◆ **MATERIAL FOR THIS EXERCISE**:
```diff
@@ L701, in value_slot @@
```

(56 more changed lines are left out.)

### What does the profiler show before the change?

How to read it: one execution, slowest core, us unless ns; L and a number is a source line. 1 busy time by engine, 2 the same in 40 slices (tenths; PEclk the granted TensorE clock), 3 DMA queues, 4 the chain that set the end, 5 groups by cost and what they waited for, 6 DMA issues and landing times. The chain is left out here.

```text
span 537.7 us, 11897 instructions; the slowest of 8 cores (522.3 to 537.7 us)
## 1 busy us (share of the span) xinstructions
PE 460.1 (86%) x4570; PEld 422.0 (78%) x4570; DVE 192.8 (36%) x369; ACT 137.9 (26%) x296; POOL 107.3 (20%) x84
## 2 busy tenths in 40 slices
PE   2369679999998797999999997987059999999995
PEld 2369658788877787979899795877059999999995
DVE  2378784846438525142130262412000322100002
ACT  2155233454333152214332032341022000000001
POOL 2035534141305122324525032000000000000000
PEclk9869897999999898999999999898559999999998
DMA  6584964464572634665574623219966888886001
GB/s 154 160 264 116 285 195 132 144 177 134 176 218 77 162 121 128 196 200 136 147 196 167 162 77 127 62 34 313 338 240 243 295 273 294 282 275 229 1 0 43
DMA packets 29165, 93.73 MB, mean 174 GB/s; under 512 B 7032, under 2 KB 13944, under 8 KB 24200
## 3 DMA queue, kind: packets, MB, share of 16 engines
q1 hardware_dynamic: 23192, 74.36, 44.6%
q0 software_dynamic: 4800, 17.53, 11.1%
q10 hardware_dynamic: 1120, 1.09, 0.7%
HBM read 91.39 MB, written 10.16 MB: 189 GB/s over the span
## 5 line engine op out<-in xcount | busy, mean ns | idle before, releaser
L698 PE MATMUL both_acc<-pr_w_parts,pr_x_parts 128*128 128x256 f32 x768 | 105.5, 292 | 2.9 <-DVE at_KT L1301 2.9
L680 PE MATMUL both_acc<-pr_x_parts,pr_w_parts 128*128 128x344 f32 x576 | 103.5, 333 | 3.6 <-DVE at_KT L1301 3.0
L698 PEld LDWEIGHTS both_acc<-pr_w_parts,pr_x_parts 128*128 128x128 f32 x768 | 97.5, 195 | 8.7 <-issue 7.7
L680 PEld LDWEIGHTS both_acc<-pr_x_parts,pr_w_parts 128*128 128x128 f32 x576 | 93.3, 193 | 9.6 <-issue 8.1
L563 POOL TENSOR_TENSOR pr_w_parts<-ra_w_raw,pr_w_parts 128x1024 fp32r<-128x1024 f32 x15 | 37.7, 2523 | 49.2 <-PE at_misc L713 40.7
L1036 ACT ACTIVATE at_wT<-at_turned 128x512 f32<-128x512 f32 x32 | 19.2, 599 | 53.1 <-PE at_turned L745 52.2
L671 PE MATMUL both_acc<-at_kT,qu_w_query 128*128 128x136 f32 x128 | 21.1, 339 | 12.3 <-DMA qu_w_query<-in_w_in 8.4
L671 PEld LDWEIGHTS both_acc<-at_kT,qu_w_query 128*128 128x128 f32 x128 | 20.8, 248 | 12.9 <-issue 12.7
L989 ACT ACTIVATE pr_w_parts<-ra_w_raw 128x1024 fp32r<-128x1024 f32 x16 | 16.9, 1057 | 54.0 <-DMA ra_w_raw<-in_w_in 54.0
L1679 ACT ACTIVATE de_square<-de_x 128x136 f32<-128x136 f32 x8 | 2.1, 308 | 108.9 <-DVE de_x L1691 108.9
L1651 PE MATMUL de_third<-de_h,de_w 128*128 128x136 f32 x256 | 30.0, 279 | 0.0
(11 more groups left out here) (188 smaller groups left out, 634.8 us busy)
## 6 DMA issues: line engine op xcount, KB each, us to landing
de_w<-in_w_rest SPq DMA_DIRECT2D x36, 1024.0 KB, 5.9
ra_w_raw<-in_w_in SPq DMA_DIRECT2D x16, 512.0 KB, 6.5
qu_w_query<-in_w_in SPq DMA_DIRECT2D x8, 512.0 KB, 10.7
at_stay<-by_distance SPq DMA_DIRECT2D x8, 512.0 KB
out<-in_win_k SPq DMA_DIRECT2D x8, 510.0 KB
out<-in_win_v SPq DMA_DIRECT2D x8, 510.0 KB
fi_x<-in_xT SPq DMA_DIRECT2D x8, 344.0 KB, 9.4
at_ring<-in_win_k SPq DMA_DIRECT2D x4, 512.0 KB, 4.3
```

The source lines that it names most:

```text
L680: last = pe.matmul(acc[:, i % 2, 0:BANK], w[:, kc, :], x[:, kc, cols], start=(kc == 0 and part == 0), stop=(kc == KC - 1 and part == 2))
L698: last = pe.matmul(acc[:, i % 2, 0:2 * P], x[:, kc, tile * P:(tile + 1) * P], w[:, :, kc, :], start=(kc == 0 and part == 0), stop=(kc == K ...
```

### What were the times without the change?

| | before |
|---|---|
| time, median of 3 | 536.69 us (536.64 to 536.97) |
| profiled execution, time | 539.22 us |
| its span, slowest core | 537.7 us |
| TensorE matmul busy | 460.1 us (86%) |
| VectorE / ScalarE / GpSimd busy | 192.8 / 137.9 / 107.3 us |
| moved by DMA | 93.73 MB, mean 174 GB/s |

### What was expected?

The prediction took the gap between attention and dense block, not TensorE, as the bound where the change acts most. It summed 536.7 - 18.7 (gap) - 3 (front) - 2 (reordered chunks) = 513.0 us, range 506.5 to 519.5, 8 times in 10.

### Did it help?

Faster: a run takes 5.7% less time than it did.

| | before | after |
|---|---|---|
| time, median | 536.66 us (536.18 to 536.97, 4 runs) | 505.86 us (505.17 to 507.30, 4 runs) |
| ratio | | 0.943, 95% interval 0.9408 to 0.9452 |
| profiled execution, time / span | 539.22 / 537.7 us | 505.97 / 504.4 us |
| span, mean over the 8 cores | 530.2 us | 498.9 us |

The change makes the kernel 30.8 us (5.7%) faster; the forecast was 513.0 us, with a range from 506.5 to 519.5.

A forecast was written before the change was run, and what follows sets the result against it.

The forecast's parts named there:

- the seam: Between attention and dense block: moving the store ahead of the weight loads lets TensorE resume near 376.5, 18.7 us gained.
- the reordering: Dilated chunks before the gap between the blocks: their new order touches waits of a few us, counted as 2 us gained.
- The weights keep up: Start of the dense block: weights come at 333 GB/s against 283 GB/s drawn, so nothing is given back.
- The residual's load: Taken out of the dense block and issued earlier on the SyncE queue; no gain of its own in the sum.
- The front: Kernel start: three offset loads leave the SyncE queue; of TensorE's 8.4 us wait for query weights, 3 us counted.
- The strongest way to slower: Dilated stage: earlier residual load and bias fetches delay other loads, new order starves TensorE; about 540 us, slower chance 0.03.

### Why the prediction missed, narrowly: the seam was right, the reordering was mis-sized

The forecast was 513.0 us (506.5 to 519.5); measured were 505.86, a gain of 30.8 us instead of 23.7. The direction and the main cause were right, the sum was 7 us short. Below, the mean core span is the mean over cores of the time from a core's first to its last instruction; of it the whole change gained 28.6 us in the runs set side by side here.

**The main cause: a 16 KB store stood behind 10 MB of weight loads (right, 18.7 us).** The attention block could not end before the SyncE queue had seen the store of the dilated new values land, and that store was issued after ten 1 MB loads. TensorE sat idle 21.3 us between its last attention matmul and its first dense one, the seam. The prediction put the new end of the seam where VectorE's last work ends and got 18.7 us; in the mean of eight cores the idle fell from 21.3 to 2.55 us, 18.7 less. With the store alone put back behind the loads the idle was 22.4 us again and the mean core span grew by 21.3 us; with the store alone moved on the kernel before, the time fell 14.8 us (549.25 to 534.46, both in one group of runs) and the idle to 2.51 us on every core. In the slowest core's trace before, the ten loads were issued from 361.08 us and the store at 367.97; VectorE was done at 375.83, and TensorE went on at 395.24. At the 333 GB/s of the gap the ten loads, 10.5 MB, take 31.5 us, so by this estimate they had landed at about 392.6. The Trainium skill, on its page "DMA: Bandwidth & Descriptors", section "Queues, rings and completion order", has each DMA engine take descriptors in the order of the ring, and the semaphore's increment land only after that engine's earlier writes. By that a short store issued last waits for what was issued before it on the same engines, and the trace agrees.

◆ **WORK TASK**:
Output, from the data above, the lines from the line with "The source lines" to the line with "460.1 us (86%) |" exactly as they stand, both ends included and nothing else.

◆ **SOLUTION**:
The source lines that it names most:

```text
L680: last = pe.matmul(acc[:, i % 2, 0:BANK], w[:, kc, :], x[:, kc, cols], start=(kc == 0 and part == 0), stop=(kc == KC - 1 and part == 2))
L698: last = pe.matmul(acc[:, i % 2, 0:2 * P], x[:, kc, tile * P:(tile + 1) * P], w[:, :, kc, :], start=(kc == 0 and part == 0), stop=(kc == K ...
```

### What were the times without the change?

| | before |
|---|---|
| time, median of 3 | 536.69 us (536.64 to 536.97) |
| profiled execution, time | 539.22 us |
| its span, slowest core | 537.7 us |
| TensorE matmul busy | 460.1 us (86%) |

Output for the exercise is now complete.